■ **Try it**: Work out the count of lines in the material where the string "buffers" shows up, and reply with it alone.

■ **Data for review**:
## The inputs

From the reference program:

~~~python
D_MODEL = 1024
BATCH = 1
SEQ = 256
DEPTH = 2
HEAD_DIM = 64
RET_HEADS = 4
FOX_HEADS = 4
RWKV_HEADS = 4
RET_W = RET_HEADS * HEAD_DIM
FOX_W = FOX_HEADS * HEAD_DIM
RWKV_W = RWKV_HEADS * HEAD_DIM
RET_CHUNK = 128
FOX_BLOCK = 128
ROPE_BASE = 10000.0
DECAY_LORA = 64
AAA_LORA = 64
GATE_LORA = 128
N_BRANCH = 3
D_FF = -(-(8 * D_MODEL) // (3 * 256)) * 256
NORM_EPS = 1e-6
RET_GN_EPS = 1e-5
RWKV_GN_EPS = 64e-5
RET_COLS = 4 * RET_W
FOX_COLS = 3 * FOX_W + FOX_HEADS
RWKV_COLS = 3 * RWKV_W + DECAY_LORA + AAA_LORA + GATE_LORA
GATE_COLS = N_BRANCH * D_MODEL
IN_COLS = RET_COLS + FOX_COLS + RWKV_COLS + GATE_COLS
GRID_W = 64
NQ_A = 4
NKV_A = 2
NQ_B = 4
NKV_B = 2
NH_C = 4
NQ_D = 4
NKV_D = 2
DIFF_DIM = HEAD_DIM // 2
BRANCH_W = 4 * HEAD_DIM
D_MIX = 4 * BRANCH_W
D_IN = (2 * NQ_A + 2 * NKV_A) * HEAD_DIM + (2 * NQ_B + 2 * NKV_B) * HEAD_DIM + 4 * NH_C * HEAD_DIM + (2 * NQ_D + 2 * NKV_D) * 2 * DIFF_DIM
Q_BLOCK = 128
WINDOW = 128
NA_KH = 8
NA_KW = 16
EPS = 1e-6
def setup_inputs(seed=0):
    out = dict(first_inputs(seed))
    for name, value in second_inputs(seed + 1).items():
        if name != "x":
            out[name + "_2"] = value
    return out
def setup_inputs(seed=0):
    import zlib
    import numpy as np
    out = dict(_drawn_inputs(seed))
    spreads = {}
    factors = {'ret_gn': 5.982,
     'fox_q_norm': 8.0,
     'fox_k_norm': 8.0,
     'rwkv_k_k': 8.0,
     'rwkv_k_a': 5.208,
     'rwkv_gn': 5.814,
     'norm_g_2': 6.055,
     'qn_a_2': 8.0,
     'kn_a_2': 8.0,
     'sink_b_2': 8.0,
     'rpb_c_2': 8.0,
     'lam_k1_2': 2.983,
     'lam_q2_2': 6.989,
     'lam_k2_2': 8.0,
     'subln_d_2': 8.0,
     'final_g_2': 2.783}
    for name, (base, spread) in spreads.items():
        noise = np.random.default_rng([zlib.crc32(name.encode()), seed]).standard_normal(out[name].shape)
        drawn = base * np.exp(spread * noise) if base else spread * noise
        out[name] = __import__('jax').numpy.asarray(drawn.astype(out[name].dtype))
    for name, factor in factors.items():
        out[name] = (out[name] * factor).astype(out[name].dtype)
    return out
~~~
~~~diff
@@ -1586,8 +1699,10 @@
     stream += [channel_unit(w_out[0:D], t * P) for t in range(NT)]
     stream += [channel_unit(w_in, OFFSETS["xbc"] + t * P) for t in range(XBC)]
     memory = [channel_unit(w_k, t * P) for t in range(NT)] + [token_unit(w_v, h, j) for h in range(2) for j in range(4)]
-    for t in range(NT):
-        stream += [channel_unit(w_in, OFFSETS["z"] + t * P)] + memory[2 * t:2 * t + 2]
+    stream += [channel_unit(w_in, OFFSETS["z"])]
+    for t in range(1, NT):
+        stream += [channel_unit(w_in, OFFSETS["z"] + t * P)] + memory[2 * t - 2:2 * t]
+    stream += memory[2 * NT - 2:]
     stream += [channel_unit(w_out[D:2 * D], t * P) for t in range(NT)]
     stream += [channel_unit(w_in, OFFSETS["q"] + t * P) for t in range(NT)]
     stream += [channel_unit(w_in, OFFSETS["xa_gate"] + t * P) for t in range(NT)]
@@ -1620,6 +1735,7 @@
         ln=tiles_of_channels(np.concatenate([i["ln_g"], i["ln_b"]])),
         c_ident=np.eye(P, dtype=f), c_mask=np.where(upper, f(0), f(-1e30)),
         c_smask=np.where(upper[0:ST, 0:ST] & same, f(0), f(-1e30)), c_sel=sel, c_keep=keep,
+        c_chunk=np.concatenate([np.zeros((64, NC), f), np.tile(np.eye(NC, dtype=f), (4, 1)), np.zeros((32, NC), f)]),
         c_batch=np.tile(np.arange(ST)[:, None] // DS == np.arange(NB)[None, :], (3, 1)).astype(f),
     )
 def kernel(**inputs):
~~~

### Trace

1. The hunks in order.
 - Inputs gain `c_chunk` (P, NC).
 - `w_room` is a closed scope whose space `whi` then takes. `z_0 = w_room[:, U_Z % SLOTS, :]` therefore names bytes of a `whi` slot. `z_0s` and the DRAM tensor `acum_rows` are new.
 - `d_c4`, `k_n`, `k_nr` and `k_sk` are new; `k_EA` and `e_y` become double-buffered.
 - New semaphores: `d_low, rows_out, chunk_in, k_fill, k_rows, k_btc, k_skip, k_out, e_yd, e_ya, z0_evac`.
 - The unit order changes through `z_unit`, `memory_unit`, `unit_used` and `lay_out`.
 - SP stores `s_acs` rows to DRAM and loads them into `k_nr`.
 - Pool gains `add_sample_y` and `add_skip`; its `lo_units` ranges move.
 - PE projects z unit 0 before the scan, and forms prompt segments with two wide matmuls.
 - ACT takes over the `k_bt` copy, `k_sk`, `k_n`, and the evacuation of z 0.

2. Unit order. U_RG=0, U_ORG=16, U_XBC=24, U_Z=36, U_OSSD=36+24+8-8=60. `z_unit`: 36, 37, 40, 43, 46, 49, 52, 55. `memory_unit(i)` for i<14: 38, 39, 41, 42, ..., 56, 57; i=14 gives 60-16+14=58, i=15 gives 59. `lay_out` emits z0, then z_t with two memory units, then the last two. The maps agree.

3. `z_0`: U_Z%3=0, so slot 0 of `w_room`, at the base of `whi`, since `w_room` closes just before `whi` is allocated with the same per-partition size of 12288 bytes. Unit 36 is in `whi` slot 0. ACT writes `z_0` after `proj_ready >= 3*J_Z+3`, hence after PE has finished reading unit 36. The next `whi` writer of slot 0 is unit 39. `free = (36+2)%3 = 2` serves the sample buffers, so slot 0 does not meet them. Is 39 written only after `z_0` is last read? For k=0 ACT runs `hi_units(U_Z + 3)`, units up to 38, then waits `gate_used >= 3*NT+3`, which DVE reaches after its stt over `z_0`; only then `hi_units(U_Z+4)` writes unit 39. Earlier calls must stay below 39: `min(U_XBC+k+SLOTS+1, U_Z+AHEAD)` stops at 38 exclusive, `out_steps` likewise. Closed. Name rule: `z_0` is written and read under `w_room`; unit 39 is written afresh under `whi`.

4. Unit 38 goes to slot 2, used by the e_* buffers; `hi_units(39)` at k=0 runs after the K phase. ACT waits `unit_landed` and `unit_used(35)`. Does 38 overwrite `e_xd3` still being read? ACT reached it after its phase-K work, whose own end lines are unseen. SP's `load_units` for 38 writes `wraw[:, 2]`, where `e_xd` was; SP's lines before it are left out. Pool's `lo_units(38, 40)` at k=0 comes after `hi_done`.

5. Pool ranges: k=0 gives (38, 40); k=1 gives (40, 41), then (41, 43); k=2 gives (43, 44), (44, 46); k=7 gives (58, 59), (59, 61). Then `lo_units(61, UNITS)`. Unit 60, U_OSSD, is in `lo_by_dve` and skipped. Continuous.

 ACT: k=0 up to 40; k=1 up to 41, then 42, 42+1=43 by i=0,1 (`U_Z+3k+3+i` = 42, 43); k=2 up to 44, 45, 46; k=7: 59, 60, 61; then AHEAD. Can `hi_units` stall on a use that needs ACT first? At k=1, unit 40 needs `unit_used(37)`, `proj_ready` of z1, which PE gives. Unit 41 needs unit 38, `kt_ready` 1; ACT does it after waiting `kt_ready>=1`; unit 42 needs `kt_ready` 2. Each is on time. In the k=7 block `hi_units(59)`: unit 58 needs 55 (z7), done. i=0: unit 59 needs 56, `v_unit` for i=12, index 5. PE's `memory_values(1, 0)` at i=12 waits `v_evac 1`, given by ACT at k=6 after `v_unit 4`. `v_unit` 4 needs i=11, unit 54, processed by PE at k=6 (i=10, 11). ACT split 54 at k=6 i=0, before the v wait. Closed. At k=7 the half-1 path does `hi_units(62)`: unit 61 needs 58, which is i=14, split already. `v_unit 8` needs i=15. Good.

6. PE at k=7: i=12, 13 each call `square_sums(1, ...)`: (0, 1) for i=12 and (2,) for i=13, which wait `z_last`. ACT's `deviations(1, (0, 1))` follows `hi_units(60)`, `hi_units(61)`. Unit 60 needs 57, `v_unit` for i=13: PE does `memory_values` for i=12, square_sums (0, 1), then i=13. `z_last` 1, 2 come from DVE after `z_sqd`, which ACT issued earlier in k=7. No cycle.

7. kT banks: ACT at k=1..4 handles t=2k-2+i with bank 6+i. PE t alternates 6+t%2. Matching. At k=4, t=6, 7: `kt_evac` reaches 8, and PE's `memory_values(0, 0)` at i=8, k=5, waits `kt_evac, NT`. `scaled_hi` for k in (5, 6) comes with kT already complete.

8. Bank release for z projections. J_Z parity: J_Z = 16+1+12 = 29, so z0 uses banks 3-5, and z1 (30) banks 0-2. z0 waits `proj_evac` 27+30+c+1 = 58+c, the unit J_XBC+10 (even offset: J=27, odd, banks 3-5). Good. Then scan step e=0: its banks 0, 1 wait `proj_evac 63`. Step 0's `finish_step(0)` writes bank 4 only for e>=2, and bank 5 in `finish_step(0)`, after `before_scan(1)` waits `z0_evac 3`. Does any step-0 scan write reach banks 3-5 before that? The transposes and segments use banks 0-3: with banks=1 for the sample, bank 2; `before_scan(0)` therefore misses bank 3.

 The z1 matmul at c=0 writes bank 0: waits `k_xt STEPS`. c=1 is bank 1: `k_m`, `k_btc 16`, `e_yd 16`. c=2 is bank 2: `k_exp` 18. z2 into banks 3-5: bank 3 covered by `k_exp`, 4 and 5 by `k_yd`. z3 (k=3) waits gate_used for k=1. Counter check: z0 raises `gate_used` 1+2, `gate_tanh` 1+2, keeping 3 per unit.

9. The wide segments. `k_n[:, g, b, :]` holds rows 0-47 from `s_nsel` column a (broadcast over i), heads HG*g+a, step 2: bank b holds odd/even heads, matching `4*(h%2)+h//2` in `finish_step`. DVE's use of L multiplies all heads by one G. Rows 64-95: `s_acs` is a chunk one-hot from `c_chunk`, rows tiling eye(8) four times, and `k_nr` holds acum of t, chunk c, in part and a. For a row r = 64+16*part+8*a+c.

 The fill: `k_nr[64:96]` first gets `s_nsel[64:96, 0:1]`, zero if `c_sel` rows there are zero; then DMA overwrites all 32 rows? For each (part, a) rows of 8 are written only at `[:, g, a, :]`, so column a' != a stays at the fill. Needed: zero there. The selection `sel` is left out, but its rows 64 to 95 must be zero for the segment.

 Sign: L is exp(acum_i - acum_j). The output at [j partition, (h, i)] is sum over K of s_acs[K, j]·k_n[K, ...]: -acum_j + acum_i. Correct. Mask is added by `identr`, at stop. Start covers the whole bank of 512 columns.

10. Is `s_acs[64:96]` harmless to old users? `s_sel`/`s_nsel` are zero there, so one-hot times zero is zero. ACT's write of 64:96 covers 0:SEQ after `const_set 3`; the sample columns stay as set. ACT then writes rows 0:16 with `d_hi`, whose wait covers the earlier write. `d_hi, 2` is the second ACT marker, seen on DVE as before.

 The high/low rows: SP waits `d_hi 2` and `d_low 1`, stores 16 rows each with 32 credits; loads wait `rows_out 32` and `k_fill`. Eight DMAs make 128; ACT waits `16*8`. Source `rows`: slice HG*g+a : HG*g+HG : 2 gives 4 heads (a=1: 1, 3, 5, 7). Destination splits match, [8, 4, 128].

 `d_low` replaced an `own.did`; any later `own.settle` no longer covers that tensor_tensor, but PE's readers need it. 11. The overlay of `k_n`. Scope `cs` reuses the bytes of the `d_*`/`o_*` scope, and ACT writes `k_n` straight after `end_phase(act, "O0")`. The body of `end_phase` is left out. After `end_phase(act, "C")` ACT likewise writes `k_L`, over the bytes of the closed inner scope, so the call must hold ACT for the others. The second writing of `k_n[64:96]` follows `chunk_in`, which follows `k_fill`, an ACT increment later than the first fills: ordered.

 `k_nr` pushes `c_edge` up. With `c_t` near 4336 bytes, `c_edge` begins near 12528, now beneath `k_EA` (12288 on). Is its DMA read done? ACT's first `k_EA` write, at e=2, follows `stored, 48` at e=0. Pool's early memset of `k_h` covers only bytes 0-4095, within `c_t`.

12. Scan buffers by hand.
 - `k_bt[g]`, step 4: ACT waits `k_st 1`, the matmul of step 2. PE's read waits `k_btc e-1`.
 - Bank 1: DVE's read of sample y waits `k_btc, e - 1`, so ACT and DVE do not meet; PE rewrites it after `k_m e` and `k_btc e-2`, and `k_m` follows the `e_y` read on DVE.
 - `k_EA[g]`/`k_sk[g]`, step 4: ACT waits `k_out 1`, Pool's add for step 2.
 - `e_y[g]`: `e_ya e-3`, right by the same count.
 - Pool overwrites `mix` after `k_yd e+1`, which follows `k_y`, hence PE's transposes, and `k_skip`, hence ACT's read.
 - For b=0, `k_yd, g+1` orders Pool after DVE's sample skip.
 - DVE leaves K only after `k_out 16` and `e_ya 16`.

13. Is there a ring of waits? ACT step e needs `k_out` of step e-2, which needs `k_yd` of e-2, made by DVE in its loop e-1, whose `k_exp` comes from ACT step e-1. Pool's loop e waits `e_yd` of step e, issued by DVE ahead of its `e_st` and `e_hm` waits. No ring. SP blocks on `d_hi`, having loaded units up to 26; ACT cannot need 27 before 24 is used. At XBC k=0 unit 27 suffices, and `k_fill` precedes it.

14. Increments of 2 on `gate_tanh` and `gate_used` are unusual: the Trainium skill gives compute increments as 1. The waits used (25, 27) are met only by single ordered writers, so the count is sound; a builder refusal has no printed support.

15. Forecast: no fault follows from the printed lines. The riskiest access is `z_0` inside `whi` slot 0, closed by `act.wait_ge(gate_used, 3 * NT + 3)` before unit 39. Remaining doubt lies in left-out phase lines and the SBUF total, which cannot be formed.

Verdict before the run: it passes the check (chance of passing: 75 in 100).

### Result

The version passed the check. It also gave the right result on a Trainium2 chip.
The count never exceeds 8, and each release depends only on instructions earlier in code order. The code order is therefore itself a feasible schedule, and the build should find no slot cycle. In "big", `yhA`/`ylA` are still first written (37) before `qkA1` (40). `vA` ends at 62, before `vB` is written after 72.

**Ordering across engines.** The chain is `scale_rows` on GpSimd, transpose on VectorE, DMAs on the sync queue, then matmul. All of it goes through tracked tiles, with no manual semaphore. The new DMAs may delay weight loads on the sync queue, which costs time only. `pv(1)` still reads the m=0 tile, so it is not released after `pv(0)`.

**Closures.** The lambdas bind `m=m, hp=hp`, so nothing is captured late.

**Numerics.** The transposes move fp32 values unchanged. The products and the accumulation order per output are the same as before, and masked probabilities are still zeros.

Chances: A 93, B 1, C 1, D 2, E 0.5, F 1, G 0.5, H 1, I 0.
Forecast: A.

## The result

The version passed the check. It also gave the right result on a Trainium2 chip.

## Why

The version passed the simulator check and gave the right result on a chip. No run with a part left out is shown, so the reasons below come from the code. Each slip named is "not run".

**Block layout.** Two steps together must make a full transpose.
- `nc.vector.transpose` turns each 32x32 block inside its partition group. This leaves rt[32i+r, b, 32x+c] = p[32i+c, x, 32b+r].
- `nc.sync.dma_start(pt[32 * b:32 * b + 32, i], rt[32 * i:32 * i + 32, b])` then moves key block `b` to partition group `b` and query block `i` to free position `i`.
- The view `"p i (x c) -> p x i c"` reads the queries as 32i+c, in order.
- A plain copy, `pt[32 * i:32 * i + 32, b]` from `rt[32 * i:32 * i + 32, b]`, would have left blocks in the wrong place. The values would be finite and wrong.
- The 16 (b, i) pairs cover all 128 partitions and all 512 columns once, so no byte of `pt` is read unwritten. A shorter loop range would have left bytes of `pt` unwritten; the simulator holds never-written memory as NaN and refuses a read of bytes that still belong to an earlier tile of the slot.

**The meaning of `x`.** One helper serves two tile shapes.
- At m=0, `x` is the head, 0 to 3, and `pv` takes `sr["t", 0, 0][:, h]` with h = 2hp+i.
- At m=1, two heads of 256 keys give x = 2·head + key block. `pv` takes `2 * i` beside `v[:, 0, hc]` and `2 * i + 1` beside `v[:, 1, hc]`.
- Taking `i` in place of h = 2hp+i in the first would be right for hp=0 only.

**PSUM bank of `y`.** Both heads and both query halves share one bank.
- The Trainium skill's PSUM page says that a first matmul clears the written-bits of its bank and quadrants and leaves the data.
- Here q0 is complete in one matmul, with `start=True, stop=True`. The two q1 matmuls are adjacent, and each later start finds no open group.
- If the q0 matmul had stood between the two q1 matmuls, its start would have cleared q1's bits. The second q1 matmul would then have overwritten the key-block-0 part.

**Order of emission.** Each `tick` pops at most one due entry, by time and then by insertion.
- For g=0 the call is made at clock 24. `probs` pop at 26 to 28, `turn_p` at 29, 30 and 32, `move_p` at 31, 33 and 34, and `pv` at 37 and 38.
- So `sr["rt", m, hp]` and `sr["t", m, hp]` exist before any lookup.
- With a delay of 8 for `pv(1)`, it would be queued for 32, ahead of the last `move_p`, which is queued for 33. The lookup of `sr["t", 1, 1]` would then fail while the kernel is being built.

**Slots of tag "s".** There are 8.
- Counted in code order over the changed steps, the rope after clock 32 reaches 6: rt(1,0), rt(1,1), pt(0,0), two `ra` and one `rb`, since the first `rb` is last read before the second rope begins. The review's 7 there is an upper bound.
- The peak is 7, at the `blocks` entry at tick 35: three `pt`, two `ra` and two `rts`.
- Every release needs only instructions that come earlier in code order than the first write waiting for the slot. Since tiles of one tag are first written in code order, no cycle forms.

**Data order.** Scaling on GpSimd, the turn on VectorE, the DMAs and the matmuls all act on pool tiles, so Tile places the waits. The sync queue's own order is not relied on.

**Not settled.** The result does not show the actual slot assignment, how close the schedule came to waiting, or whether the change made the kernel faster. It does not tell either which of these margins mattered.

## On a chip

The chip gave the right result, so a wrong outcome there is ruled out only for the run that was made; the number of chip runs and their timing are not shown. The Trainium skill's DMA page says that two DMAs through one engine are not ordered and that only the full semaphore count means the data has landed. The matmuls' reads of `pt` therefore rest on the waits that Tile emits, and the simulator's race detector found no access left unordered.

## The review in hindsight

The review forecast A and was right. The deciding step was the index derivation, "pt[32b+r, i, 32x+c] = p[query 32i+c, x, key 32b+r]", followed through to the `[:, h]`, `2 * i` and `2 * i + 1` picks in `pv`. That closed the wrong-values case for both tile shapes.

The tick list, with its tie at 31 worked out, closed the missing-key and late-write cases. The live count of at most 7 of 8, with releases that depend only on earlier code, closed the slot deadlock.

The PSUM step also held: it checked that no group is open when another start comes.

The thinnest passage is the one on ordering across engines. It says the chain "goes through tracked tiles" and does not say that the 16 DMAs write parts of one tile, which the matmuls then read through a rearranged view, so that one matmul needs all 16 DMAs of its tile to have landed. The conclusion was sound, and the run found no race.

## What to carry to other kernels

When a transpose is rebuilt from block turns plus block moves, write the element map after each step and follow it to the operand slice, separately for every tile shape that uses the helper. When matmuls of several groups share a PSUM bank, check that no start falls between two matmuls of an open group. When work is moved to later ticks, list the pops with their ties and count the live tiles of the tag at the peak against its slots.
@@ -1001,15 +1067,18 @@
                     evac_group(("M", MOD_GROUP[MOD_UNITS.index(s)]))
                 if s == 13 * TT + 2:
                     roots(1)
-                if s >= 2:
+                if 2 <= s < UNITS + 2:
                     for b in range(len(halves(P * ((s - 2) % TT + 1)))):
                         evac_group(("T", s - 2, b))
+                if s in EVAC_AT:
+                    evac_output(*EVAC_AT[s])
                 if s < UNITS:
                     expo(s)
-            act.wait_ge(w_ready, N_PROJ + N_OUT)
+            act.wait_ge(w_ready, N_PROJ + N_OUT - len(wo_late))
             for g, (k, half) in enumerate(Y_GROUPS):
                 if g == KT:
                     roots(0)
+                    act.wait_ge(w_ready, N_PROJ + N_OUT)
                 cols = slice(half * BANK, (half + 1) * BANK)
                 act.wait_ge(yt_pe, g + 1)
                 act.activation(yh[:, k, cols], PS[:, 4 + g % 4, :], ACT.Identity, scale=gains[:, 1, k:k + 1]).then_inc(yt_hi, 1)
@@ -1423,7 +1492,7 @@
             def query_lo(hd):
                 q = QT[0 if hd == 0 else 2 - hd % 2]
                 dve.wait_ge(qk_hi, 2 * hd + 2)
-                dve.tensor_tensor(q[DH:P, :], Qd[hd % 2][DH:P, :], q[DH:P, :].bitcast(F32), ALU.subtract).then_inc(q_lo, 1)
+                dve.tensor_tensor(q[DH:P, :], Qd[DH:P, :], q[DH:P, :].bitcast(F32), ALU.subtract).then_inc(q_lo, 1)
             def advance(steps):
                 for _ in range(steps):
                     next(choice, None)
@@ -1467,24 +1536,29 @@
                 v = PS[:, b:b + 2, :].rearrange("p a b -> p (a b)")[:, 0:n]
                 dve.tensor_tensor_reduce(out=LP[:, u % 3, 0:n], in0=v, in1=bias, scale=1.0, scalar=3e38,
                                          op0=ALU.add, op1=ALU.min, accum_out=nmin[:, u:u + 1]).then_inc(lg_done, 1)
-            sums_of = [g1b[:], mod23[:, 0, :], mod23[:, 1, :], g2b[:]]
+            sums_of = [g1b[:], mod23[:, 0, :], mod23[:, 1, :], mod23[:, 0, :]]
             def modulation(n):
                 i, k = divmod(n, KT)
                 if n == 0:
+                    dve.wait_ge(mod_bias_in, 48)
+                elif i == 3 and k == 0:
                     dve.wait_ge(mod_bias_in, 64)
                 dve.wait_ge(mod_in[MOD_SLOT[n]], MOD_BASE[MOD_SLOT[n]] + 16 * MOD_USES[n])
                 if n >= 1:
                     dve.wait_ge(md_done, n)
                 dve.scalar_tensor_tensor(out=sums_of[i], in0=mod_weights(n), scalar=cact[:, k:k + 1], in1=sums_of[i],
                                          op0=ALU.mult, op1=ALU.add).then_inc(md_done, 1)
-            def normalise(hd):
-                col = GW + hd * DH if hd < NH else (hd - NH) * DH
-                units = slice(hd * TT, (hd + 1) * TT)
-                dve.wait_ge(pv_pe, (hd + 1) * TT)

■ **Expected answer**: 3